(Stored items from a collection)
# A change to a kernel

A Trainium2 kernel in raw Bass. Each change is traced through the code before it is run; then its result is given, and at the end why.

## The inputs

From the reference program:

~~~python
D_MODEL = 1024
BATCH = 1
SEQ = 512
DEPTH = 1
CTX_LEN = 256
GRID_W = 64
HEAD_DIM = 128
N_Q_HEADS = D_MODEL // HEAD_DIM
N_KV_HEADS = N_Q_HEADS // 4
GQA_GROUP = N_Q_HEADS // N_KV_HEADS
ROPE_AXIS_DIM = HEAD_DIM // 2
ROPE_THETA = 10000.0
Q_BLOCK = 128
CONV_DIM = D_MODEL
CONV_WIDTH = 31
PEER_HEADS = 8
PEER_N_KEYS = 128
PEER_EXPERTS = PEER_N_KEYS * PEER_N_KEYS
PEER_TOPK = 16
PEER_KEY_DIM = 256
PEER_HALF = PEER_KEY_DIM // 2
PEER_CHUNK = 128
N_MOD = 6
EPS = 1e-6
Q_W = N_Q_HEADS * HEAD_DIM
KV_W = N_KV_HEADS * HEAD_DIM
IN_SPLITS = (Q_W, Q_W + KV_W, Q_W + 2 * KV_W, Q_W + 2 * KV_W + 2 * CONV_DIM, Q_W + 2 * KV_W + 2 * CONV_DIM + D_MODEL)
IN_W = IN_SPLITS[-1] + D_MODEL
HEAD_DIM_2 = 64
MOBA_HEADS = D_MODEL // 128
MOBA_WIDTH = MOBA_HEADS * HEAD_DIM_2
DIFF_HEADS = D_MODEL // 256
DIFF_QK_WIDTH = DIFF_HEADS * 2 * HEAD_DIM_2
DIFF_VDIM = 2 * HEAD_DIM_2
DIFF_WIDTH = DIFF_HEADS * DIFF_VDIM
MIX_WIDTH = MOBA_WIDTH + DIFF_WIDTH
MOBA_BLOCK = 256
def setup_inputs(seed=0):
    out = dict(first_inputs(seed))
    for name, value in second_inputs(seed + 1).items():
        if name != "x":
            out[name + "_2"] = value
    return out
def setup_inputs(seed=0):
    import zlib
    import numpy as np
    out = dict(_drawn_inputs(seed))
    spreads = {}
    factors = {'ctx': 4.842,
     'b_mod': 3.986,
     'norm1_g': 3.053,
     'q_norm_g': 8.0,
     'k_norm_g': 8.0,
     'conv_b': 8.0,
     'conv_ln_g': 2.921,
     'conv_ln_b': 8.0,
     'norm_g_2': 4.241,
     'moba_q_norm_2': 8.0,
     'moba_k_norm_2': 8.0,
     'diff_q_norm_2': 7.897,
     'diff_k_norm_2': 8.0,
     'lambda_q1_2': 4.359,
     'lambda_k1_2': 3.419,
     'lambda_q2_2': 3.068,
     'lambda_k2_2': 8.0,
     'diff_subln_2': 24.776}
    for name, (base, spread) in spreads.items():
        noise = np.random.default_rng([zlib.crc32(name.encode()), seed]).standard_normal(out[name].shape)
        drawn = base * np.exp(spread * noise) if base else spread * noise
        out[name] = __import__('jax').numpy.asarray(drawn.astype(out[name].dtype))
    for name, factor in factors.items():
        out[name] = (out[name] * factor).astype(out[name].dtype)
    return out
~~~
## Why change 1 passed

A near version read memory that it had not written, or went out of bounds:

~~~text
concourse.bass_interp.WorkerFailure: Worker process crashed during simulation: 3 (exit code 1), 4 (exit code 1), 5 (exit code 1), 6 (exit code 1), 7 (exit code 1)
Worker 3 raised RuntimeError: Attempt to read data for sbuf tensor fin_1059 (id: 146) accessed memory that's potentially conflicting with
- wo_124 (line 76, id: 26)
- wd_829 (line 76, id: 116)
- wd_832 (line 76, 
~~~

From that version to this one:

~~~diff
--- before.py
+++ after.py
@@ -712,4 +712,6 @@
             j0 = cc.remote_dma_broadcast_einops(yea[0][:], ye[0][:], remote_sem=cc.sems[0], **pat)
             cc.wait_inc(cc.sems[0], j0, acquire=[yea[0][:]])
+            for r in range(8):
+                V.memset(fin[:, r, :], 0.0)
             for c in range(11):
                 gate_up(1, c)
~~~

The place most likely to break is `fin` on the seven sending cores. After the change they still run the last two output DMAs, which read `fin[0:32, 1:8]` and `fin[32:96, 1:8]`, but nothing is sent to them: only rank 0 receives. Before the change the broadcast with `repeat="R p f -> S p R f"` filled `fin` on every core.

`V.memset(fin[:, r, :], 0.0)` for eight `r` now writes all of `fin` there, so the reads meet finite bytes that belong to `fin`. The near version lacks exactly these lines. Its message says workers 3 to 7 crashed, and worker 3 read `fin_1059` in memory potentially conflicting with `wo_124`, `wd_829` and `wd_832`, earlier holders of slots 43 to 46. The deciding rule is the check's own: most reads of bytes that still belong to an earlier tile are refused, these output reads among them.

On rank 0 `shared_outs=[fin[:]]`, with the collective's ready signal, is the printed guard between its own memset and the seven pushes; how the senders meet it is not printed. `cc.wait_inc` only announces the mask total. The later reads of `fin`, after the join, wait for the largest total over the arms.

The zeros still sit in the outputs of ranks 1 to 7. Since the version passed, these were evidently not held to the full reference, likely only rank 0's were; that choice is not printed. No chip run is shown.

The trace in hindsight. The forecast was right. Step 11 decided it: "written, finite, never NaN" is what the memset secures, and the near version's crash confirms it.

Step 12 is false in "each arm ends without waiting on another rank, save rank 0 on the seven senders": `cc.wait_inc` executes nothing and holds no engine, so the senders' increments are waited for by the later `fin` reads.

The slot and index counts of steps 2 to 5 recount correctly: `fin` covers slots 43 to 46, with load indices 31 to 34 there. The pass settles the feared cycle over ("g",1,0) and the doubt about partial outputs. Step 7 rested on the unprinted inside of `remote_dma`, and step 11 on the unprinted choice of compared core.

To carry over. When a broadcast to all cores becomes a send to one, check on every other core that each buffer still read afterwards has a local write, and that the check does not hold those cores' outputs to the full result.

### What the task requires
Nothing may be dropped or altered; repeat every record in full.

### Response to this exercise
# A change to a kernel

A Trainium2 kernel in raw Bass. Each change is traced through the code before it is run; then its result is given, and at the end why.

## The inputs

From the reference program:

~~~python
D_MODEL = 1024
BATCH = 1
SEQ = 512
DEPTH = 1
CTX_LEN = 256
GRID_W = 64
HEAD_DIM = 128
N_Q_HEADS = D_MODEL // HEAD_DIM
N_KV_HEADS = N_Q_HEADS // 4
GQA_GROUP = N_Q_HEADS // N_KV_HEADS
ROPE_AXIS_DIM = HEAD_DIM // 2
ROPE_THETA = 10000.0
Q_BLOCK = 128
CONV_DIM = D_MODEL
CONV_WIDTH = 31
PEER_HEADS = 8
PEER_N_KEYS = 128
PEER_EXPERTS = PEER_N_KEYS * PEER_N_KEYS
PEER_TOPK = 16
PEER_KEY_DIM = 256
PEER_HALF = PEER_KEY_DIM // 2
PEER_CHUNK = 128
N_MOD = 6
EPS = 1e-6
Q_W = N_Q_HEADS * HEAD_DIM
KV_W = N_KV_HEADS * HEAD_DIM
IN_SPLITS = (Q_W, Q_W + KV_W, Q_W + 2 * KV_W, Q_W + 2 * KV_W + 2 * CONV_DIM, Q_W + 2 * KV_W + 2 * CONV_DIM + D_MODEL)
IN_W = IN_SPLITS[-1] + D_MODEL
HEAD_DIM_2 = 64
MOBA_HEADS = D_MODEL // 128
MOBA_WIDTH = MOBA_HEADS * HEAD_DIM_2
DIFF_HEADS = D_MODEL // 256
DIFF_QK_WIDTH = DIFF_HEADS * 2 * HEAD_DIM_2
DIFF_VDIM = 2 * HEAD_DIM_2
DIFF_WIDTH = DIFF_HEADS * DIFF_VDIM
MIX_WIDTH = MOBA_WIDTH + DIFF_WIDTH
MOBA_BLOCK = 256
def setup_inputs(seed=0):
    out = dict(first_inputs(seed))
    for name, value in second_inputs(seed + 1).items():
        if name != "x":
            out[name + "_2"] = value
    return out
def setup_inputs(seed=0):
    import zlib
    import numpy as np
    out = dict(_drawn_inputs(seed))
    spreads = {}
    factors = {'ctx': 4.842,
     'b_mod': 3.986,
     'norm1_g': 3.053,
     'q_norm_g': 8.0,
     'k_norm_g': 8.0,
     'conv_b': 8.0,
     'conv_ln_g': 2.921,
     'conv_ln_b': 8.0,
     'norm_g_2': 4.241,
     'moba_q_norm_2': 8.0,
     'moba_k_norm_2': 8.0,
     'diff_q_norm_2': 7.897,
     'diff_k_norm_2': 8.0,
     'lambda_q1_2': 4.359,
     'lambda_k1_2': 3.419,
     'lambda_q2_2': 3.068,
     'lambda_k2_2': 8.0,
     'diff_subln_2': 24.776}
    for name, (base, spread) in spreads.items():
        noise = np.random.default_rng([zlib.crc32(name.encode()), seed]).standard_normal(out[name].shape)
        drawn = base * np.exp(spread * noise) if base else spread * noise
        out[name] = __import__('jax').numpy.asarray(drawn.astype(out[name].dtype))
    for name, factor in factors.items():
        out[name] = (out[name] * factor).astype(out[name].dtype)
    return out
~~~
## Why change 1 passed

A near version read memory that it had not written, or went out of bounds:

~~~text
concourse.bass_interp.WorkerFailure: Worker process crashed during simulation: 3 (exit code 1), 4 (exit code 1), 5 (exit code 1), 6 (exit code 1), 7 (exit code 1)
Worker 3 raised RuntimeError: Attempt to read data for sbuf tensor fin_1059 (id: 146) accessed memory that's potentially conflicting with
- wo_124 (line 76, id: 26)
- wd_829 (line 76, id: 116)
- wd_832 (line 76, 
~~~

From that version to this one:

~~~diff
--- before.py
+++ after.py
@@ -712,4 +712,6 @@
             j0 = cc.remote_dma_broadcast_einops(yea[0][:], ye[0][:], remote_sem=cc.sems[0], **pat)
             cc.wait_inc(cc.sems[0], j0, acquire=[yea[0][:]])
+            for r in range(8):
+                V.memset(fin[:, r, :], 0.0)
             for c in range(11):
                 gate_up(1, c)
~~~

The place most likely to break is `fin` on the seven sending cores. After the change they still run the last two output DMAs, which read `fin[0:32, 1:8]` and `fin[32:96, 1:8]`, but nothing is sent to them: only rank 0 receives. Before the change the broadcast with `repeat="R p f -> S p R f"` filled `fin` on every core.

`V.memset(fin[:, r, :], 0.0)` for eight `r` now writes all of `fin` there, so the reads meet finite bytes that belong to `fin`. The near version lacks exactly these lines. Its message says workers 3 to 7 crashed, and worker 3 read `fin_1059` in memory potentially conflicting with `wo_124`, `wd_829` and `wd_832`, earlier holders of slots 43 to 46. The deciding rule is the check's own: most reads of bytes that still belong to an earlier tile are refused, these output reads among them.

On rank 0 `shared_outs=[fin[:]]`, with the collective's ready signal, is the printed guard between its own memset and the seven pushes; how the senders meet it is not printed. `cc.wait_inc` only announces the mask total. The later reads of `fin`, after the join, wait for the largest total over the arms.

The zeros still sit in the outputs of ranks 1 to 7. Since the version passed, these were evidently not held to the full reference, likely only rank 0's were; that choice is not printed. No chip run is shown.

The trace in hindsight. The forecast was right. Step 11 decided it: "written, finite, never NaN" is what the memset secures, and the near version's crash confirms it.

Step 12 is false in "each arm ends without waiting on another rank, save rank 0 on the seven senders": `cc.wait_inc` executes nothing and holds no engine, so the senders' increments are waited for by the later `fin` reads.

The slot and index counts of steps 2 to 5 recount correctly: `fin` covers slots 43 to 46, with load indices 31 to 34 there. The pass settles the feared cycle over ("g",1,0) and the doubt about partial outputs. Step 7 rested on the unprinted inside of `remote_dma`, and step 11 on the unprinted choice of compared core.

To carry over. When a broadcast to all cores becomes a send to one, check on every other core that each buffer still read afterwards has a local write, and that the check does not hold those cores' outputs to the full result.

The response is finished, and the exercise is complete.